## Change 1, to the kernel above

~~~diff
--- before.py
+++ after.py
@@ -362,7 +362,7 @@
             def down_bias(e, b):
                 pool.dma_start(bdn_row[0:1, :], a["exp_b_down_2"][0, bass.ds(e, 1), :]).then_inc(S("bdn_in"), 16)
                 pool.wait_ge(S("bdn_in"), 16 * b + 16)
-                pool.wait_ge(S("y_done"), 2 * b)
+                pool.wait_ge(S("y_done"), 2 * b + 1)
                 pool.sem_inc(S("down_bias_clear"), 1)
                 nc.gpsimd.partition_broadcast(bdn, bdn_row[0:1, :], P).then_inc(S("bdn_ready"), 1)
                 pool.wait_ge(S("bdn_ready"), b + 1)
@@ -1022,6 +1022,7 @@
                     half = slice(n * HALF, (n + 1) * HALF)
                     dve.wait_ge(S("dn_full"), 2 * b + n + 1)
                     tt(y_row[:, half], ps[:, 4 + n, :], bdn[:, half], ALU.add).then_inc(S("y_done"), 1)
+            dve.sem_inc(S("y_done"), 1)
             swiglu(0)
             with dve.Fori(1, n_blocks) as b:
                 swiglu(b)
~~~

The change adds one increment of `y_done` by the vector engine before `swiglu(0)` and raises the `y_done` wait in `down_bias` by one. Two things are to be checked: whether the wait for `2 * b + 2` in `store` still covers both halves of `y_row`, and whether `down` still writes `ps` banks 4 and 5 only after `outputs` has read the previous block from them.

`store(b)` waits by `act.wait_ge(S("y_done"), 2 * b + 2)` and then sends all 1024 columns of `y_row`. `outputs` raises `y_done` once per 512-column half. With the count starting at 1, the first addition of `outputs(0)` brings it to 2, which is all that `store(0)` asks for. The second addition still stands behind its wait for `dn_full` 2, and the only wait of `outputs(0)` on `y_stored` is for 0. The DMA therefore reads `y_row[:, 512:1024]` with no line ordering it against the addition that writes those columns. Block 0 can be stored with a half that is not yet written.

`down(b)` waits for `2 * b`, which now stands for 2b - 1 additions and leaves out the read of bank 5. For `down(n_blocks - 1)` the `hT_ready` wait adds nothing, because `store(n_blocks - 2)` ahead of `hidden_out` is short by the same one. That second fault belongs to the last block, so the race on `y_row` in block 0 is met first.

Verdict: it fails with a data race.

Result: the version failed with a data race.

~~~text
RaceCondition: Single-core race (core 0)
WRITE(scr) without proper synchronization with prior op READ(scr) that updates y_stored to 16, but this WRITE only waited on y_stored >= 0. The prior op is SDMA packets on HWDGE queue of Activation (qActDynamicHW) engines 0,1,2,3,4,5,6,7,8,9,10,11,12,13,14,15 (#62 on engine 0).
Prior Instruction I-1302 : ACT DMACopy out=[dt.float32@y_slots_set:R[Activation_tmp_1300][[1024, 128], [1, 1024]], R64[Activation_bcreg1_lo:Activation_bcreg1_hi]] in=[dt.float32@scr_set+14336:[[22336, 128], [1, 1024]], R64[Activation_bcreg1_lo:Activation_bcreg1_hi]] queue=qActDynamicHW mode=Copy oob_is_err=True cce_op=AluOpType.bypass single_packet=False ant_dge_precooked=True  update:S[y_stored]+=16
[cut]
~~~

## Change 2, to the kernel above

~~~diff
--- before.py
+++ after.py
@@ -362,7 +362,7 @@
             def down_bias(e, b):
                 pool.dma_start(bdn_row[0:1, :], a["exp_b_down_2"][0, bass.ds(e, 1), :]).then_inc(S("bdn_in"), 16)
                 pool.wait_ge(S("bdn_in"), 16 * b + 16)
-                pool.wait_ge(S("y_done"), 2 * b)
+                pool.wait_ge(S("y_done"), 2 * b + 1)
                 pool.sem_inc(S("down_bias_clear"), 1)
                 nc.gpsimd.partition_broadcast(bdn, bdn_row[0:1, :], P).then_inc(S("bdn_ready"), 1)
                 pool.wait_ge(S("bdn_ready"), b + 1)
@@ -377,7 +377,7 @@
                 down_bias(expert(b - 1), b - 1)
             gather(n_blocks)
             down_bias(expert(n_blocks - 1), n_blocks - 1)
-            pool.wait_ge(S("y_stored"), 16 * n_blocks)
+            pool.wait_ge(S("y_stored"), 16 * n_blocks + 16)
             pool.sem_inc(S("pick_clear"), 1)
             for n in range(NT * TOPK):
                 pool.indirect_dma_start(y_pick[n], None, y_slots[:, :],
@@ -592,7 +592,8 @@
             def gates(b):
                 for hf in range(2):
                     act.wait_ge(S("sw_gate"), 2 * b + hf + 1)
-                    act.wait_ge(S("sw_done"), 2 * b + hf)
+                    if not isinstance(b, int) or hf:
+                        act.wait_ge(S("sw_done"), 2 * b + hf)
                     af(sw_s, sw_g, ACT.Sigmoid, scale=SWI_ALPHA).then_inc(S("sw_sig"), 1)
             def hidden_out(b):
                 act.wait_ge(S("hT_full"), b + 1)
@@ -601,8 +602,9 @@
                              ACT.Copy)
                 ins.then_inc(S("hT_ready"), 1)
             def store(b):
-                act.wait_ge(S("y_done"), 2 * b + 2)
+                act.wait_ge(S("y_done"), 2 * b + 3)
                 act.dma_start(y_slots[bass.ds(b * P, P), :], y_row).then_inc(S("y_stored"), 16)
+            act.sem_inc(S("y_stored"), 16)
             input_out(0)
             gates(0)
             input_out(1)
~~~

> **Prompt**
Word for word, repeat the data from its first line through the line with "The change adds", including both of those lines and no others.

> **Your solution**
## Change 1, to the kernel above

~~~diff
--- before.py
+++ after.py
@@ -362,7 +362,7 @@
             def down_bias(e, b):
                 pool.dma_start(bdn_row[0:1, :], a["exp_b_down_2"][0, bass.ds(e, 1), :]).then_inc(S("bdn_in"), 16)
                 pool.wait_ge(S("bdn_in"), 16 * b + 16)
-                pool.wait_ge(S("y_done"), 2 * b)
+                pool.wait_ge(S("y_done"), 2 * b + 1)
                 pool.sem_inc(S("down_bias_clear"), 1)
                 nc.gpsimd.partition_broadcast(bdn, bdn_row[0:1, :], P).then_inc(S("bdn_ready"), 1)
                 pool.wait_ge(S("bdn_ready"), b + 1)
@@ -1022,6 +1022,7 @@
                     half = slice(n * HALF, (n + 1) * HALF)
                     dve.wait_ge(S("dn_full"), 2 * b + n + 1)
                     tt(y_row[:, half], ps[:, 4 + n, :], bdn[:, half], ALU.add).then_inc(S("y_done"), 1)
+            dve.sem_inc(S("y_done"), 1)
             swiglu(0)
             with dve.Fori(1, n_blocks) as b:
                 swiglu(b)
~~~

The change adds one increment of `y_done` by the vector engine before `swiglu(0)` and raises the `y_done` wait in `down_bias` by one. Two things are to be checked: whether the wait for `2 * b + 2` in `store` still covers both halves of `y_row`, and whether `down` still writes `ps` banks 4 and 5 only after `outputs` has read the previous block from them.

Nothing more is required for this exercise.